■ Task ■
Return exactly the span of lines in the following data that opens with the line containing "11. The tail." and closes with the line containing "14. Weighing. Every". Include nothing else.

......

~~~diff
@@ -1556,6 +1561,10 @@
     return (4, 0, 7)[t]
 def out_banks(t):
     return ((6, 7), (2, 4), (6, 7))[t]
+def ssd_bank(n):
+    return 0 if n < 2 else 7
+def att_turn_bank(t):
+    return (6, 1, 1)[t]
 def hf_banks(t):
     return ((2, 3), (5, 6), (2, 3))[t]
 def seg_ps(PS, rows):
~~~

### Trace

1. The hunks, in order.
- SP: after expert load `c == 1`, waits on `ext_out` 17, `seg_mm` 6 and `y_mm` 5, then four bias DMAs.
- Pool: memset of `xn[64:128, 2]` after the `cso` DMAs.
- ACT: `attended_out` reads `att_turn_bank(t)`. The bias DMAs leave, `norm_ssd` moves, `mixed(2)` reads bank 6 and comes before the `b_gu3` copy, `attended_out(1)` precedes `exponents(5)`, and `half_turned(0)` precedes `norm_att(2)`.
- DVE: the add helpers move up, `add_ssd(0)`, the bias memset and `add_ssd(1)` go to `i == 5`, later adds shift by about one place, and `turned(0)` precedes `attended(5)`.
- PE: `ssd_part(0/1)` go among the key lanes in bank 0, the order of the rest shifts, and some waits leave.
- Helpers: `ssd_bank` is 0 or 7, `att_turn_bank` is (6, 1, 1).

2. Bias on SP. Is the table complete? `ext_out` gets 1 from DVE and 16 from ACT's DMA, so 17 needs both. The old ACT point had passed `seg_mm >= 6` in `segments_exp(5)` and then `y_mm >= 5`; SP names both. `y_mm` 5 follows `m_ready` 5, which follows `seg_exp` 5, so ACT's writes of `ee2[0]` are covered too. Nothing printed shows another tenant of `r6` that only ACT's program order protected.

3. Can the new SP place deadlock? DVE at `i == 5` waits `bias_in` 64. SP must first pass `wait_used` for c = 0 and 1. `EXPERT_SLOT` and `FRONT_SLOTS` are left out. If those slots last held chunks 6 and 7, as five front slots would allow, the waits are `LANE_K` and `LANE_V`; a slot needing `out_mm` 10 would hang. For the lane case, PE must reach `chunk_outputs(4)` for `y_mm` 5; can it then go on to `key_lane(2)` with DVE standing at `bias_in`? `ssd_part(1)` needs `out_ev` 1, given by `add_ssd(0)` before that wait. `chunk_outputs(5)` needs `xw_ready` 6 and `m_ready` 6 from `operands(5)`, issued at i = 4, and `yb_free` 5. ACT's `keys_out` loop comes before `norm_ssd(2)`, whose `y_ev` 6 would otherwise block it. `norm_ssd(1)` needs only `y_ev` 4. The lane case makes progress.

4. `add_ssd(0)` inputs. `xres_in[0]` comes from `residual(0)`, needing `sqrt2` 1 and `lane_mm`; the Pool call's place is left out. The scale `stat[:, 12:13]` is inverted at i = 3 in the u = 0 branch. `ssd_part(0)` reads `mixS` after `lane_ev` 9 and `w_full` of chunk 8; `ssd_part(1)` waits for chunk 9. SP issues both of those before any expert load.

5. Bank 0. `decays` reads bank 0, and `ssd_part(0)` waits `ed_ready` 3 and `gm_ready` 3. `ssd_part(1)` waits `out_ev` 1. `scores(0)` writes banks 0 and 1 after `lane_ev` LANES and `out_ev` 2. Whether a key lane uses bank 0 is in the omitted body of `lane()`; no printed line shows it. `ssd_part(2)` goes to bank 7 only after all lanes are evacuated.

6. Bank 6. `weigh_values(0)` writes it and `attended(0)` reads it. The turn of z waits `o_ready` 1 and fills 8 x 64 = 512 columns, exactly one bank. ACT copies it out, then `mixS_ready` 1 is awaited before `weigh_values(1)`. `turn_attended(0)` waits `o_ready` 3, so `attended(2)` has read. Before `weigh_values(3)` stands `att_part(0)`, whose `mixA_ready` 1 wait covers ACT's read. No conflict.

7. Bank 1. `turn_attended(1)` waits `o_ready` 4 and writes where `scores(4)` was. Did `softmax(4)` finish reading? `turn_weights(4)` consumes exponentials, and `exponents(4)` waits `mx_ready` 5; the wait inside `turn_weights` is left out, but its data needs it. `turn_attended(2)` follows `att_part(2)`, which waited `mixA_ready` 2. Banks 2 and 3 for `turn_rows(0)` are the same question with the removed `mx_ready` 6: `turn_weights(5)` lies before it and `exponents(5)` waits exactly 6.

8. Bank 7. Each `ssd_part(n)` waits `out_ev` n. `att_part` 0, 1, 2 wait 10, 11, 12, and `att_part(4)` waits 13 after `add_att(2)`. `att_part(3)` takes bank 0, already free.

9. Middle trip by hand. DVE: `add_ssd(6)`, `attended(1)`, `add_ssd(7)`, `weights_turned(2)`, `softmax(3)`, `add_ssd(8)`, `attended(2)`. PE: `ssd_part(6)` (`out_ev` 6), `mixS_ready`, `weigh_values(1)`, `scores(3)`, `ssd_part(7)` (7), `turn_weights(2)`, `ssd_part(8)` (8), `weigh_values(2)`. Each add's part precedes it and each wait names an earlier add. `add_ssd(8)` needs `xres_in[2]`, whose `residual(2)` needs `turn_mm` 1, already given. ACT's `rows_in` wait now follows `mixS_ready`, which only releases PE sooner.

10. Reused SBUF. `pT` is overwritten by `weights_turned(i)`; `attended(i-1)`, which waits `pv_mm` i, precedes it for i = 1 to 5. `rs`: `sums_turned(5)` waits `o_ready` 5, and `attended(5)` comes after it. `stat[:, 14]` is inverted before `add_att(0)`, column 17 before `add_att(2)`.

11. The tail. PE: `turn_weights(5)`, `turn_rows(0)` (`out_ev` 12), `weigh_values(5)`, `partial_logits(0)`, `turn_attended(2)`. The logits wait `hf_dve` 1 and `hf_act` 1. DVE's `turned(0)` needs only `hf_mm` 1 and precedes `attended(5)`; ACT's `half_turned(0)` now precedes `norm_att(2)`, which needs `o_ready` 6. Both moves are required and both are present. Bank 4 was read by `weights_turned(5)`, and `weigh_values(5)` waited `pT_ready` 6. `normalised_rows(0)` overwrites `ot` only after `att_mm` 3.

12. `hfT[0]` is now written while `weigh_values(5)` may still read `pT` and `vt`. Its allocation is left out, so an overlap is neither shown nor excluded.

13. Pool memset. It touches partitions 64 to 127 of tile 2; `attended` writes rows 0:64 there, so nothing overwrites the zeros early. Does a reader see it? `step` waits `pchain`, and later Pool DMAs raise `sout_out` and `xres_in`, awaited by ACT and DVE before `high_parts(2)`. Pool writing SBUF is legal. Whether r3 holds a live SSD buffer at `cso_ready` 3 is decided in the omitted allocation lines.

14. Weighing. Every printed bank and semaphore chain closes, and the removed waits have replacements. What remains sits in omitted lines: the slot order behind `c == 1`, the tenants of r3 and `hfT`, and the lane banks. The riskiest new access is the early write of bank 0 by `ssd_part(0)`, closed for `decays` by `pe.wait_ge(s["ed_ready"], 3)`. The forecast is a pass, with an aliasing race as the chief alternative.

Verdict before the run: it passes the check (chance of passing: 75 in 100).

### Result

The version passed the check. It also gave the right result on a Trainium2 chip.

......

■ The answer ■
11. The tail. PE: `turn_weights(5)`, `turn_rows(0)` (`out_ev` 12), `weigh_values(5)`, `partial_logits(0)`, `turn_attended(2)`. The logits wait `hf_dve` 1 and `hf_act` 1. DVE's `turned(0)` needs only `hf_mm` 1 and precedes `attended(5)`; ACT's `half_turned(0)` now precedes `norm_att(2)`, which needs `o_ready` 6. Both moves are required and both are present. Bank 4 was read by `weights_turned(5)`, and `weigh_values(5)` waited `pT_ready` 6. `normalised_rows(0)` overwrites `ot` only after `att_mm` 3.

12. `hfT[0]` is now written while `weigh_values(5)` may still read `pT` and `vt`. Its allocation is left out, so an overlap is neither shown nor excluded.

13. Pool memset. It touches partitions 64 to 127 of tile 2; `attended` writes rows 0:64 there, so nothing overwrites the zeros early. Does a reader see it? `step` waits `pchain`, and later Pool DMAs raise `sout_out` and `xres_in`, awaited by ACT and DVE before `high_parts(2)`. Pool writing SBUF is legal. Whether r3 holds a live SSD buffer at `cso_ready` 3 is decided in the omitted allocation lines.

14. Weighing. Every printed bank and semaphore chain closes, and the removed waits have replacements. What remains sits in omitted lines: the slot order behind `c == 1`, the tenants of r3 and `hfT`, and the lane banks. The riskiest new access is the early write of bank 0 by `ssd_part(0)`, closed for `decays` by `pe.wait_ge(s["ed_ready"], 3)`. The forecast is a pass, with an aliasing race as the chief alternative.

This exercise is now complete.